_Work to complete_. For each line below that holds "moves", return the line as it stands.

_Exercise material_.
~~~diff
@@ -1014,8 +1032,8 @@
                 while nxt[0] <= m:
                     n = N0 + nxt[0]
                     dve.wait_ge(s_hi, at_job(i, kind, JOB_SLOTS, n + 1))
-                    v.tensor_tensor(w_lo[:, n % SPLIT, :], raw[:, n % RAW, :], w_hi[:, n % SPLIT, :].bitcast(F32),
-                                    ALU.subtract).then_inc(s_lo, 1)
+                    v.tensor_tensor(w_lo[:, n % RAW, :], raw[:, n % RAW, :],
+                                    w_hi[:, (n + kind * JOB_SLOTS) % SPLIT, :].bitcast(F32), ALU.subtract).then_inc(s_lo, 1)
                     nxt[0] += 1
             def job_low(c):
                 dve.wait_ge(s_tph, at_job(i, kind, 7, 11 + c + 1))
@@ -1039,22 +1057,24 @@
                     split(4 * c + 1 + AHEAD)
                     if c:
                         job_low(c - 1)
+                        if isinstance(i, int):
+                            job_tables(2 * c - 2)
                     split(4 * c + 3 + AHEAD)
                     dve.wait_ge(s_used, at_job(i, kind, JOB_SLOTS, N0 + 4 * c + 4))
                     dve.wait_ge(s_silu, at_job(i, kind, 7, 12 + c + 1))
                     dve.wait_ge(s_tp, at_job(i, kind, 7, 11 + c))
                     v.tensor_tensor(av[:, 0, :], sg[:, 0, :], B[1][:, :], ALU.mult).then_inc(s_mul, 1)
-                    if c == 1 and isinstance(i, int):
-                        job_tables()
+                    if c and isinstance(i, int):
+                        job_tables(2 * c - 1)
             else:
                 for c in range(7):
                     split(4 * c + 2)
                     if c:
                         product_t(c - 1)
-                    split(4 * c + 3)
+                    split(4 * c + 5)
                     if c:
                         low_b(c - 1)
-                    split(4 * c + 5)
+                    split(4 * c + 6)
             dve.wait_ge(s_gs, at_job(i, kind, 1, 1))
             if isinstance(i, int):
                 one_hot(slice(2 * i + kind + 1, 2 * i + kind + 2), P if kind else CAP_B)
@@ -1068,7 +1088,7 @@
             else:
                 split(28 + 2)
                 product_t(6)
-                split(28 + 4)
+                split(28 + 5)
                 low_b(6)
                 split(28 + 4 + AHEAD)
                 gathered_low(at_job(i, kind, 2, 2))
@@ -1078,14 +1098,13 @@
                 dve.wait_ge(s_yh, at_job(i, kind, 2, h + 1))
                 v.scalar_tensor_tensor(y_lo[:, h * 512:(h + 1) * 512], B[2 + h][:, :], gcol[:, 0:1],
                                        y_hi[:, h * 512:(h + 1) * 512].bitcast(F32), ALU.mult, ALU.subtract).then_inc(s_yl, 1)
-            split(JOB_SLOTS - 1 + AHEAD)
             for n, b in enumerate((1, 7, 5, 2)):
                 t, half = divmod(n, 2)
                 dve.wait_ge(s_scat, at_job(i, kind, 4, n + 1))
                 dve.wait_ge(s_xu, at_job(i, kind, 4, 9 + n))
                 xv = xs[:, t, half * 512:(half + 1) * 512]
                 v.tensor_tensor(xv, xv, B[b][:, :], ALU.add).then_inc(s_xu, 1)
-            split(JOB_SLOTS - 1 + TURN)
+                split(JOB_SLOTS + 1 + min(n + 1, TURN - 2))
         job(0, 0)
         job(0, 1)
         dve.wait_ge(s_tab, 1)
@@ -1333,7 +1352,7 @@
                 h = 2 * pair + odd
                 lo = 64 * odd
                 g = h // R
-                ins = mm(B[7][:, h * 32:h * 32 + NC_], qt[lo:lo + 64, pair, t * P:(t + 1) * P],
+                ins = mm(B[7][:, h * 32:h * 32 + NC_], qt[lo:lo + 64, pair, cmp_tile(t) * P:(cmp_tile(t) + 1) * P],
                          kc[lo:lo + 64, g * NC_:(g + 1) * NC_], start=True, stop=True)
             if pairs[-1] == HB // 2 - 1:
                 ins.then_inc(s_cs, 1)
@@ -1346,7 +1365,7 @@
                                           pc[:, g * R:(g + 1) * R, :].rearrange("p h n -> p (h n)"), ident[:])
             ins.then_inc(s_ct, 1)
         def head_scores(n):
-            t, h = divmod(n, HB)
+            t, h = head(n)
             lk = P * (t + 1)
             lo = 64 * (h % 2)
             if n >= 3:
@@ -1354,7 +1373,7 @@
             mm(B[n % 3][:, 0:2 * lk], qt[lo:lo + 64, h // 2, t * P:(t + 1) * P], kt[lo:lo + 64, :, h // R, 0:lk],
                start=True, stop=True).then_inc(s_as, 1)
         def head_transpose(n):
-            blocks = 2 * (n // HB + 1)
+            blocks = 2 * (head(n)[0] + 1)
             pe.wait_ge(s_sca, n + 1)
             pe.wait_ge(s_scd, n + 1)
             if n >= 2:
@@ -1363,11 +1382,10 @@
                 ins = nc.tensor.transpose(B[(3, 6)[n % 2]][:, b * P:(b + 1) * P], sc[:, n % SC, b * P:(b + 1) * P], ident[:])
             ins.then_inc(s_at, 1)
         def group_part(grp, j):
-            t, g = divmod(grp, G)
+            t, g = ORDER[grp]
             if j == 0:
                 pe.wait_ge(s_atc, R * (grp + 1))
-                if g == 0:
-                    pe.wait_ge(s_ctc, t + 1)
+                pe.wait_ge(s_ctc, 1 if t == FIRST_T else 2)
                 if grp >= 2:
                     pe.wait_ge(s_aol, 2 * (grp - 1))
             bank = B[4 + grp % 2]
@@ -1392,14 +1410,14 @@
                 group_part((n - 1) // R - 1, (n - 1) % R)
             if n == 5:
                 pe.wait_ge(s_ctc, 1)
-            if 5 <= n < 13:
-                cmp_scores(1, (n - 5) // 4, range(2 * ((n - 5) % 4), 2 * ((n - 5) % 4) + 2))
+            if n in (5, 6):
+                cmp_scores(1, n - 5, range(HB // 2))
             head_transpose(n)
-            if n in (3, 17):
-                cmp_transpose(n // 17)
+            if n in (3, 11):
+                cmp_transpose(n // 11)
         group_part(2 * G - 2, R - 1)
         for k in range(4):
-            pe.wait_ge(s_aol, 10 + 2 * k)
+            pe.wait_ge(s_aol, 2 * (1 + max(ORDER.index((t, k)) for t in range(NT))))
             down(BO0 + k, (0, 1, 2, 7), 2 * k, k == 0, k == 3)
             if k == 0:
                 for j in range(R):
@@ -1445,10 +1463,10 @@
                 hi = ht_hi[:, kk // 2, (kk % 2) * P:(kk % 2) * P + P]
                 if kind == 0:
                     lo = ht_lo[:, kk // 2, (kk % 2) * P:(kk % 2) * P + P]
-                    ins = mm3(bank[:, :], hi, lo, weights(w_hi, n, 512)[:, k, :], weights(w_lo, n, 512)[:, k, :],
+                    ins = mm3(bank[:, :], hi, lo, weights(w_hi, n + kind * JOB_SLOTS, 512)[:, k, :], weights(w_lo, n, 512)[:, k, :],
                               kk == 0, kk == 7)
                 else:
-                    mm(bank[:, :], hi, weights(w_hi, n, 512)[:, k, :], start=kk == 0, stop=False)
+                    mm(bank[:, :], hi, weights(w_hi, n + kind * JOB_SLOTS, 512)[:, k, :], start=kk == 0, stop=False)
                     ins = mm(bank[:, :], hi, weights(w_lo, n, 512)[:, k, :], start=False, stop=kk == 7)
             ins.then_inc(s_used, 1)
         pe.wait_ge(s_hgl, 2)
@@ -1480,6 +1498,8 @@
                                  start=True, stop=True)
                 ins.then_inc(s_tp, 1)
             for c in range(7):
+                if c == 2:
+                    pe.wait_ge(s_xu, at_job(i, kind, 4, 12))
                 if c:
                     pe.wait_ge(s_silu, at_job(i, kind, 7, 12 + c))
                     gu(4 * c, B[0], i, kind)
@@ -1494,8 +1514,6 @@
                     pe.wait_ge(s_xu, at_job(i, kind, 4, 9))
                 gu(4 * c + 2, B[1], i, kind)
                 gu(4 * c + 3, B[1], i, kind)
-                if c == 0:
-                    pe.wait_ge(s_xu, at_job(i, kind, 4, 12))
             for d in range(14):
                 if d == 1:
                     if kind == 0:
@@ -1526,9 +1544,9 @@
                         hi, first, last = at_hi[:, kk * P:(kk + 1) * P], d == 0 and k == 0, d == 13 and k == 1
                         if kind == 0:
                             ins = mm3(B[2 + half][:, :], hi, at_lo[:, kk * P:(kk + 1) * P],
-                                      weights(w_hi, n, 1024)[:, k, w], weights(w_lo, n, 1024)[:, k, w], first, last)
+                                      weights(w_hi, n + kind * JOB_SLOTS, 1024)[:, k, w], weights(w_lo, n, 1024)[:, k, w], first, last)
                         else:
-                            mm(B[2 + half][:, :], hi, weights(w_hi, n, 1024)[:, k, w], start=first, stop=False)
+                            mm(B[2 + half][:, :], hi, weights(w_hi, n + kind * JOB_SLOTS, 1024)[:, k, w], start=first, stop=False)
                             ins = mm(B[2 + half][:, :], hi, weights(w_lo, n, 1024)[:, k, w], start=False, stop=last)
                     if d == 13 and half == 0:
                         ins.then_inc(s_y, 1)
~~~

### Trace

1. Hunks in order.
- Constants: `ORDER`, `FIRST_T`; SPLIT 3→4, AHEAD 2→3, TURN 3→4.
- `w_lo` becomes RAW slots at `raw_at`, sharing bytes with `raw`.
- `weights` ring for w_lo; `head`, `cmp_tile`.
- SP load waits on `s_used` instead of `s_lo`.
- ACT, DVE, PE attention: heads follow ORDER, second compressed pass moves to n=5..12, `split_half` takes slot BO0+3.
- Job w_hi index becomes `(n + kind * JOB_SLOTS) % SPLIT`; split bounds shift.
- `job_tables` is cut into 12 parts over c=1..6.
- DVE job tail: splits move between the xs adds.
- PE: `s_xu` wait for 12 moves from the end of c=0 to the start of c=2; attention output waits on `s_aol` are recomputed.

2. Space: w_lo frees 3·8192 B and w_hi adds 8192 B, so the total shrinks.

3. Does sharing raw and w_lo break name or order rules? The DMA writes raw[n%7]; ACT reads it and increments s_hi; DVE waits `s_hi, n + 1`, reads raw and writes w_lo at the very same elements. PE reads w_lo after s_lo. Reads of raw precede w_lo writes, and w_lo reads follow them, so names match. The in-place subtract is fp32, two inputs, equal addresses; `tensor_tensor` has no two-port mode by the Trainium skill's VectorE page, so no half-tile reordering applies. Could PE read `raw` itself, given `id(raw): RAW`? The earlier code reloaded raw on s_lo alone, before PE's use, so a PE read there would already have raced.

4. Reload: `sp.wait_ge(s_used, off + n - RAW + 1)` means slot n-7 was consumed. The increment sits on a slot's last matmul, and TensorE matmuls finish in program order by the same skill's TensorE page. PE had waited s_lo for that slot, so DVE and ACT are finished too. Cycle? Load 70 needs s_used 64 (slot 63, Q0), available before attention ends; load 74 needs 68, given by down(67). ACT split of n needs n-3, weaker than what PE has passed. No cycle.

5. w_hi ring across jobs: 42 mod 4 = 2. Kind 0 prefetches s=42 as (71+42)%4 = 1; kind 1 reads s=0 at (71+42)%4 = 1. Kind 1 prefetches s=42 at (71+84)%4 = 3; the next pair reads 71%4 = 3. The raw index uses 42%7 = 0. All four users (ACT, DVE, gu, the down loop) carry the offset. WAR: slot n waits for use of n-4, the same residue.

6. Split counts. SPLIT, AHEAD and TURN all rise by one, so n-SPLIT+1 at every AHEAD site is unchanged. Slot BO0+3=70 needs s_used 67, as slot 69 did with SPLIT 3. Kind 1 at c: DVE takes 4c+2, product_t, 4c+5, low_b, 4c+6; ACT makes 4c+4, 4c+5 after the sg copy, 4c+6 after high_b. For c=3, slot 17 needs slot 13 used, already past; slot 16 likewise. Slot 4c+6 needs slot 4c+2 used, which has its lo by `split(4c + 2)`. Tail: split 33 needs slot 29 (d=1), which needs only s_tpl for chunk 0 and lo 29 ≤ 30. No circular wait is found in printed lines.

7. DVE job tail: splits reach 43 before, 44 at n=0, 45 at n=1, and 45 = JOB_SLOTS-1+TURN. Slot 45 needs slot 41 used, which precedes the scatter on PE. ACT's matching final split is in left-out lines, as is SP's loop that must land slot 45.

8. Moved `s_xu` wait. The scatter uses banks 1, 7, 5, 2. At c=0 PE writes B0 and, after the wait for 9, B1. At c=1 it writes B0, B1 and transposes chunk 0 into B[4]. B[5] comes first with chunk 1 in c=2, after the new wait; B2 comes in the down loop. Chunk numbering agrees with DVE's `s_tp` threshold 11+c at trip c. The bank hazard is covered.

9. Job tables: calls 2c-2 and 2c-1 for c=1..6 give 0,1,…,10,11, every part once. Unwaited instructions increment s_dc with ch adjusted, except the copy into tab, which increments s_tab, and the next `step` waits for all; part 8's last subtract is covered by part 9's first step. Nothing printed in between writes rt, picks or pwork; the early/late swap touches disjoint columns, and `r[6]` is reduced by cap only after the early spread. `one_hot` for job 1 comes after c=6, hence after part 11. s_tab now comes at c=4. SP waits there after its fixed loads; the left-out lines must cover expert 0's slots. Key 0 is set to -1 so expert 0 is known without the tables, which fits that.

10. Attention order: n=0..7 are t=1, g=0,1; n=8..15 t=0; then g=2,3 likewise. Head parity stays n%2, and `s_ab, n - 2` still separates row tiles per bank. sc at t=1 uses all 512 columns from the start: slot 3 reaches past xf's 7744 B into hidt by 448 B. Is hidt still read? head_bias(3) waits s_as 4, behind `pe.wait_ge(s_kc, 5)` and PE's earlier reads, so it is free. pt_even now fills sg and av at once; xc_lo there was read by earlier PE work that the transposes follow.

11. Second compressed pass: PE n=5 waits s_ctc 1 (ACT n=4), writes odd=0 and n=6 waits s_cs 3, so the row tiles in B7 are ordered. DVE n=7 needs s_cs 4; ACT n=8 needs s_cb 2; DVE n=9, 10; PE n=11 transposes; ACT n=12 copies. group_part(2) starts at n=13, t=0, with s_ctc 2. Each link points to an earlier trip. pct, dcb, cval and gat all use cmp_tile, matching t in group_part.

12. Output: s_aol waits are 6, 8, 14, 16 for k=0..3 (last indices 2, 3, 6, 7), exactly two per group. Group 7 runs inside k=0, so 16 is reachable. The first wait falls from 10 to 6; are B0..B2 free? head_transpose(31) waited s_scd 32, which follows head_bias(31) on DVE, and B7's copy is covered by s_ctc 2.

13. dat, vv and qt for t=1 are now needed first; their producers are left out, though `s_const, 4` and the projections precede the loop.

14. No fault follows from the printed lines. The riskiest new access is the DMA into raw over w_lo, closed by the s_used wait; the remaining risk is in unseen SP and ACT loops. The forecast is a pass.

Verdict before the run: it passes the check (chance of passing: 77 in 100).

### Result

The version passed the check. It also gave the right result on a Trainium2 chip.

_Completed task_.
- ACT, DVE, PE attention: heads follow ORDER, second compressed pass moves to n=5..12, `split_half` takes slot BO0+3.
- PE: `s_xu` wait for 12 moves from the end of c=0 to the start of c=2; attention output waits on `s_aol` are recomputed.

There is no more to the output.